What you should do: Find the lines of data that contain the string "runs", then list them.

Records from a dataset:
((
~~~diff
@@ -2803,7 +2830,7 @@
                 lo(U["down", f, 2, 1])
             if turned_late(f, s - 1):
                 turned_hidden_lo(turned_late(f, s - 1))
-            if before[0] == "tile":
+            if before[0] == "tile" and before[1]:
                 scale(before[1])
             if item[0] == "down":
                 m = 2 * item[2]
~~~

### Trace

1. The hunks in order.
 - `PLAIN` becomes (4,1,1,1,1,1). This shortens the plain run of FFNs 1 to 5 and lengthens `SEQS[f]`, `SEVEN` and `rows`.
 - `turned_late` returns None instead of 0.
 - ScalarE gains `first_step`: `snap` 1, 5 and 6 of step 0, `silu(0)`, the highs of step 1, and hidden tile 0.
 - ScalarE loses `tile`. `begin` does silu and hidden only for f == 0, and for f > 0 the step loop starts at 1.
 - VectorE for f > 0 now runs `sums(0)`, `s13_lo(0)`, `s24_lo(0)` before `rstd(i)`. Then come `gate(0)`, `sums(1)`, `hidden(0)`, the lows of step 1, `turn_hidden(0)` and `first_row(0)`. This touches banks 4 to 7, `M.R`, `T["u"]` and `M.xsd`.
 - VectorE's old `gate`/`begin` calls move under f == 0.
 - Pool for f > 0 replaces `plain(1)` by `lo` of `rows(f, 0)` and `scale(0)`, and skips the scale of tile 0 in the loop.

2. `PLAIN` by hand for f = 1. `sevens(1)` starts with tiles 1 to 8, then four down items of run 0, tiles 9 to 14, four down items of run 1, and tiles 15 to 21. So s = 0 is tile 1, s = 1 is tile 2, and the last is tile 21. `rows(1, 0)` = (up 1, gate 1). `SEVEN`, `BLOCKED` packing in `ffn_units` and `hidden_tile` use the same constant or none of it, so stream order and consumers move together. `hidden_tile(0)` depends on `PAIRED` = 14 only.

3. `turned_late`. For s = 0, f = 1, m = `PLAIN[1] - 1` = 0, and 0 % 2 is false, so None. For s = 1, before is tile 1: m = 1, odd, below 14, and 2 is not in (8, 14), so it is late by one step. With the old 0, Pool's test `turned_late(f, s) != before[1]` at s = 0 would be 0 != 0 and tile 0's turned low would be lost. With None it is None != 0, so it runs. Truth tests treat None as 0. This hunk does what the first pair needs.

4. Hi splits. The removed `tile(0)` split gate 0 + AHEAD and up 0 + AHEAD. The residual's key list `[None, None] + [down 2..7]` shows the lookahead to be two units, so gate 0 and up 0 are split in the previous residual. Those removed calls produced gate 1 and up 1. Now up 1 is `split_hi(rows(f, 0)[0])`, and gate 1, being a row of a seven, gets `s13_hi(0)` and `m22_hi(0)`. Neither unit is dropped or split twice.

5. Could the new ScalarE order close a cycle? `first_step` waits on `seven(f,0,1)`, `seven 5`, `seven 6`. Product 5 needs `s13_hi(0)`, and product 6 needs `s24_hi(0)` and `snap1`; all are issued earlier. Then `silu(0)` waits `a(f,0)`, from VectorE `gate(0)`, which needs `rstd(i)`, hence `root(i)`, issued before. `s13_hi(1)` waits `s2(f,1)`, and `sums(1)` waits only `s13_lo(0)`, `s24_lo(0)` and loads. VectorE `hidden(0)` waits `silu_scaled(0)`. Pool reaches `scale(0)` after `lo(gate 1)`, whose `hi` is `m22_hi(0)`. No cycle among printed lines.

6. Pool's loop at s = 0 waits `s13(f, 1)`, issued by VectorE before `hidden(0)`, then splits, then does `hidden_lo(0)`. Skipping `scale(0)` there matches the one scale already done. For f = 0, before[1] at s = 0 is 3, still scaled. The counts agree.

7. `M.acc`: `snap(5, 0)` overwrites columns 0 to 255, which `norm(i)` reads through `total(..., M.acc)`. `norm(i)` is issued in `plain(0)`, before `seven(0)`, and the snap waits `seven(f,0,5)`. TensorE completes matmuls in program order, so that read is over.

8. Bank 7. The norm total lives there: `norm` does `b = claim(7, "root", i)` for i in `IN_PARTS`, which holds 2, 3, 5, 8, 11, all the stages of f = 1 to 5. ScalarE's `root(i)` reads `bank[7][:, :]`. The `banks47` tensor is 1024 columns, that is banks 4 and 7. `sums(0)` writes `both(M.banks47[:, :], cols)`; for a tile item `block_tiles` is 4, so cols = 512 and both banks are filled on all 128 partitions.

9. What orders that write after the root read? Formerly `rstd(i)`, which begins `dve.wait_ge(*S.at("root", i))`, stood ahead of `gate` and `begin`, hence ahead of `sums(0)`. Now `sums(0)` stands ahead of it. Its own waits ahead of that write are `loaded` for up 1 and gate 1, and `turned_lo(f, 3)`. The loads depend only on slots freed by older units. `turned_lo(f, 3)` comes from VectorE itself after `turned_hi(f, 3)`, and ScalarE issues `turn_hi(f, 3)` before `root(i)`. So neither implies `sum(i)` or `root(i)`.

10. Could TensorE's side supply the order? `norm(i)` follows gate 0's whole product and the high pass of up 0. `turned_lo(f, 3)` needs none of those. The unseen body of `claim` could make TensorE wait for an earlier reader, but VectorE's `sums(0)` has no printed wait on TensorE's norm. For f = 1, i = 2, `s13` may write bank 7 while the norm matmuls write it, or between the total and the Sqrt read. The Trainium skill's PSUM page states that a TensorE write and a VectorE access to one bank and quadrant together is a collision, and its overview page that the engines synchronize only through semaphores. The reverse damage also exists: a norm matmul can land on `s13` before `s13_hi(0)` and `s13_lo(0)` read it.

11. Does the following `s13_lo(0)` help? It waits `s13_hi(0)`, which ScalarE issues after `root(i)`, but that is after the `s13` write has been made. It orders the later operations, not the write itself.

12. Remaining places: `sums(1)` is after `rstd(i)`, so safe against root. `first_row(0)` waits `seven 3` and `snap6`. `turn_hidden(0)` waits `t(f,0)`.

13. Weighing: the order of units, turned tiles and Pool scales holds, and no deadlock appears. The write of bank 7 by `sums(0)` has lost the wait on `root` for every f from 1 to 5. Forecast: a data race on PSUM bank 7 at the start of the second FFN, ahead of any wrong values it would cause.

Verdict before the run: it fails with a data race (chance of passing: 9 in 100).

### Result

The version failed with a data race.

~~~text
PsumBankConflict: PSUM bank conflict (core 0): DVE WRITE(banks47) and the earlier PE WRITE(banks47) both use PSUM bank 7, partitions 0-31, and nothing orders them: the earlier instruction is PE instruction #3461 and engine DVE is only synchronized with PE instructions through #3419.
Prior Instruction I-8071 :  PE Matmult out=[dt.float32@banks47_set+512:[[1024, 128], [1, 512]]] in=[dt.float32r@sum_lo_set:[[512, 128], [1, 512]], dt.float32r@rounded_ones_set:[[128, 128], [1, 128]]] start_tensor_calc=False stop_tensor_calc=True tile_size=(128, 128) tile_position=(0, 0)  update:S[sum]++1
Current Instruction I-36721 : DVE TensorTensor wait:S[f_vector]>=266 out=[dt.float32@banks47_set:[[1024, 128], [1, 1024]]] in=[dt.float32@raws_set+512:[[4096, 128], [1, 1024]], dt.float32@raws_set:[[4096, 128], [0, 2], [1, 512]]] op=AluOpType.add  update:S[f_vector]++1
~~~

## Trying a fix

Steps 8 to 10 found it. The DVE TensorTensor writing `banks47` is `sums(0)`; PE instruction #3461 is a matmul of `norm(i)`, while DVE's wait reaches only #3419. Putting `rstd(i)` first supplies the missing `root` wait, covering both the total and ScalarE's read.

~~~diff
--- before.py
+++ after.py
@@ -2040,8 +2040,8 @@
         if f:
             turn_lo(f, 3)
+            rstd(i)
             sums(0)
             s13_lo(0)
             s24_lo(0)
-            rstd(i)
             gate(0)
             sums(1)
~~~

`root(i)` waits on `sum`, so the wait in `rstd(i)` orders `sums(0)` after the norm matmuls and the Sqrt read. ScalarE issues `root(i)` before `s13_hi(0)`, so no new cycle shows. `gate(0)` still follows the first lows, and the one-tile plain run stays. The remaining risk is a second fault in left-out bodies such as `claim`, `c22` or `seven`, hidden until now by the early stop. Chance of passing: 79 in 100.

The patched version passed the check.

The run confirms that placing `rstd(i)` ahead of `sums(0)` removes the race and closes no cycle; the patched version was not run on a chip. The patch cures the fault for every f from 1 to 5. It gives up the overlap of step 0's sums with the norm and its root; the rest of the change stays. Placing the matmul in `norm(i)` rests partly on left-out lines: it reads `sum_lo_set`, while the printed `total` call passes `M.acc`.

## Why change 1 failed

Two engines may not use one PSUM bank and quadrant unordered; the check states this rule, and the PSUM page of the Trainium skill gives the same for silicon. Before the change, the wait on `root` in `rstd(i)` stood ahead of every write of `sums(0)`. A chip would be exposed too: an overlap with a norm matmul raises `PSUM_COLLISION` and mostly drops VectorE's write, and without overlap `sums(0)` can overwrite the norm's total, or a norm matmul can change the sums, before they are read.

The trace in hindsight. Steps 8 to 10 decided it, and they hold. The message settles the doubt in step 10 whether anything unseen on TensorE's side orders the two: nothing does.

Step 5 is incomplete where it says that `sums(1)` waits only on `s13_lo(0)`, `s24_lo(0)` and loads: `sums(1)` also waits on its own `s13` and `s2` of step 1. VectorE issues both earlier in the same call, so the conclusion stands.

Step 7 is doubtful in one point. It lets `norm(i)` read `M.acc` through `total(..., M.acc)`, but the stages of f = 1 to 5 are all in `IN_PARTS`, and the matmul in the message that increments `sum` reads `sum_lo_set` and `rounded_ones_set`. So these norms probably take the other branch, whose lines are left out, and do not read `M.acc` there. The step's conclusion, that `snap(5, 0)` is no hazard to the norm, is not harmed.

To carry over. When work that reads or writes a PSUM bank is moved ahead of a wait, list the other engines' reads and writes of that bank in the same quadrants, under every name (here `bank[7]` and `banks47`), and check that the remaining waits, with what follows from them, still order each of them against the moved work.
))
Result of the exercise:
 - VectorE for f > 0 now runs `sums(0)`, `s13_lo(0)`, `s24_lo(0)` before `rstd(i)`. Then come `gate(0)`, `sums(1)`, `hidden(0)`, the lows of step 1, `turn_hidden(0)` and `first_row(0)`. This touches banks 4 to 7, `M.R`, `T["u"]` and `M.xsd`.
3. `turned_late`. For s = 0, f = 1, m = `PLAIN[1] - 1` = 0, and 0 % 2 is false, so None. For s = 1, before is tile 1: m = 1, odd, below 14, and 2 is not in (8, 14), so it is late by one step. With the old 0, Pool's test `turned_late(f, s) != before[1]` at s = 0 would be 0 != 0 and tile 0's turned low would be lost. With None it is None != 0, so it runs. Truth tests treat None as 0. This hunk does what the first pair needs.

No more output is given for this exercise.